* Saved data entries:
=======
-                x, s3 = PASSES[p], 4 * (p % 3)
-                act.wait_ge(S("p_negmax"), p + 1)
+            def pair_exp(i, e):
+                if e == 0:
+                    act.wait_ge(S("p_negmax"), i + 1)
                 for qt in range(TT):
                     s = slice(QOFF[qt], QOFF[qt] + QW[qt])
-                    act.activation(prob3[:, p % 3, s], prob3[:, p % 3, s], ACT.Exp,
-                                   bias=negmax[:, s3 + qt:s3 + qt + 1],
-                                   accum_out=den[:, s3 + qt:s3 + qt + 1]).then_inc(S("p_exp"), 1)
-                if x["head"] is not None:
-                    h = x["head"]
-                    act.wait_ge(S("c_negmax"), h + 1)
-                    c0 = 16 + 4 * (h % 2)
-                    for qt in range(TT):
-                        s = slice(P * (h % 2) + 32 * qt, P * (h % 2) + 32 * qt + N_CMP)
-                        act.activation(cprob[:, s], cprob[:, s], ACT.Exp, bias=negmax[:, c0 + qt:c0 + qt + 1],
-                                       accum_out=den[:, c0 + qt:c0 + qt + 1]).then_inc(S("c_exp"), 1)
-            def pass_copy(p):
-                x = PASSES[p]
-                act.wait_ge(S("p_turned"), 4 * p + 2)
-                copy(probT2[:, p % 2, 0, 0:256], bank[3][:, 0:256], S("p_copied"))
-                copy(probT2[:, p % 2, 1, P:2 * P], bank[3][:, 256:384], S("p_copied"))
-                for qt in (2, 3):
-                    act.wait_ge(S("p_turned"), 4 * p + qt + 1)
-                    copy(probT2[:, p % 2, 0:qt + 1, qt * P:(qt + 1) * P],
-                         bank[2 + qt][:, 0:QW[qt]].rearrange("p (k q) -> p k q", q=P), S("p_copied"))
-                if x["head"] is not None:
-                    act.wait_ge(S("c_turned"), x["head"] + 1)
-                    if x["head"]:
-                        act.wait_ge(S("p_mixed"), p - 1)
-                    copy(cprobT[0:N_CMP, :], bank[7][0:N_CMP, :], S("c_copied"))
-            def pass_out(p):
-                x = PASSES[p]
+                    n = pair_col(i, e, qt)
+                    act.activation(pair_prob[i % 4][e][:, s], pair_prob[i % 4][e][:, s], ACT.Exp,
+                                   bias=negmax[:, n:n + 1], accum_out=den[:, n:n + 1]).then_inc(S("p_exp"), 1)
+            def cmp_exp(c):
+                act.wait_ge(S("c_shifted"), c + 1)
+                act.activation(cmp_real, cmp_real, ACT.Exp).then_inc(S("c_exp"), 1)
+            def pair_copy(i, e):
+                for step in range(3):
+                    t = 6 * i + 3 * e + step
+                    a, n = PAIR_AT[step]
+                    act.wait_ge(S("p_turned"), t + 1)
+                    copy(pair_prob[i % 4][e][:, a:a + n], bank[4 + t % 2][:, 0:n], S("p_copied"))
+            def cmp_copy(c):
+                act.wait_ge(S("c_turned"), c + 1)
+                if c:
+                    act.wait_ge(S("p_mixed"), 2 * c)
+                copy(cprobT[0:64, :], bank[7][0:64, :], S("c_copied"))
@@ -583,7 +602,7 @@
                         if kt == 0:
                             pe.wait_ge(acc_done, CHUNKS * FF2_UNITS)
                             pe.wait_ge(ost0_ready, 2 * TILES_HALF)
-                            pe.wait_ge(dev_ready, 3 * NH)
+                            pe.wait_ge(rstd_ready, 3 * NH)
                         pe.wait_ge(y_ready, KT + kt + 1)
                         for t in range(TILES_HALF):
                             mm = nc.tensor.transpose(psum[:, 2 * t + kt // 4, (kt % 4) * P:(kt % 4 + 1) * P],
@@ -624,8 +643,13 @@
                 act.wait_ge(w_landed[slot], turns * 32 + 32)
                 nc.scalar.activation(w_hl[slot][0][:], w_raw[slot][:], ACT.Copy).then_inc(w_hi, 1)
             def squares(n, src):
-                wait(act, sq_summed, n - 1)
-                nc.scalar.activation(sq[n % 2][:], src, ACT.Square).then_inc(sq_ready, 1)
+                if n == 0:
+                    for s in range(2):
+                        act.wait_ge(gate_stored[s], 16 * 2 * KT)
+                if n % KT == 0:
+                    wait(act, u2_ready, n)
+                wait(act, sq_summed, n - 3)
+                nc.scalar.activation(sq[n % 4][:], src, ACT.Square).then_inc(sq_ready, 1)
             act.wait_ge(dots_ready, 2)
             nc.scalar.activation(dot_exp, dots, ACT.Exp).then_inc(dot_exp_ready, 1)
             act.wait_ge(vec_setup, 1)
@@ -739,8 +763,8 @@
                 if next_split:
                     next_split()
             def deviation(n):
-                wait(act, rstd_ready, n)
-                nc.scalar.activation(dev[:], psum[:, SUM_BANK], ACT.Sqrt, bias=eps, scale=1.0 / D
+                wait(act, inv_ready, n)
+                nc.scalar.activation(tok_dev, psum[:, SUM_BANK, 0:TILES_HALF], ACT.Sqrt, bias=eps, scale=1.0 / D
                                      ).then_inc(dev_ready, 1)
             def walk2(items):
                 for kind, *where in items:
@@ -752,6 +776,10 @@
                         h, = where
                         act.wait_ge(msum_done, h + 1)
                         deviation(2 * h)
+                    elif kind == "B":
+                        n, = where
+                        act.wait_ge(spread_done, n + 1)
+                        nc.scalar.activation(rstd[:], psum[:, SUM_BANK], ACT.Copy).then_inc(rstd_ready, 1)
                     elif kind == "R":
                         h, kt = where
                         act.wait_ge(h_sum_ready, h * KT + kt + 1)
=======
* EXERCISE DESCRIPTION: Taking the entries above, write out exactly the lines starting with the line containing "4][:], src, ACT.Square).then_inc(sq_ready, 1)" and going on through the line containing "0:TILES_HALF], ACT.Sqrt, bias=eps, scale=1.0 / D", both included, and nothing else.

* YOUR RESPONSE:
+                nc.scalar.activation(sq[n % 4][:], src, ACT.Square).then_inc(sq_ready, 1)
             act.wait_ge(dots_ready, 2)
             nc.scalar.activation(dot_exp, dots, ACT.Exp).then_inc(dot_exp_ready, 1)
             act.wait_ge(vec_setup, 1)
@@ -739,8 +763,8 @@
                 if next_split:
                     next_split()
             def deviation(n):
-                wait(act, rstd_ready, n)
-                nc.scalar.activation(dev[:], psum[:, SUM_BANK], ACT.Sqrt, bias=eps, scale=1.0 / D
+                wait(act, inv_ready, n)
+                nc.scalar.activation(tok_dev, psum[:, SUM_BANK, 0:TILES_HALF], ACT.Sqrt, bias=eps, scale=1.0 / D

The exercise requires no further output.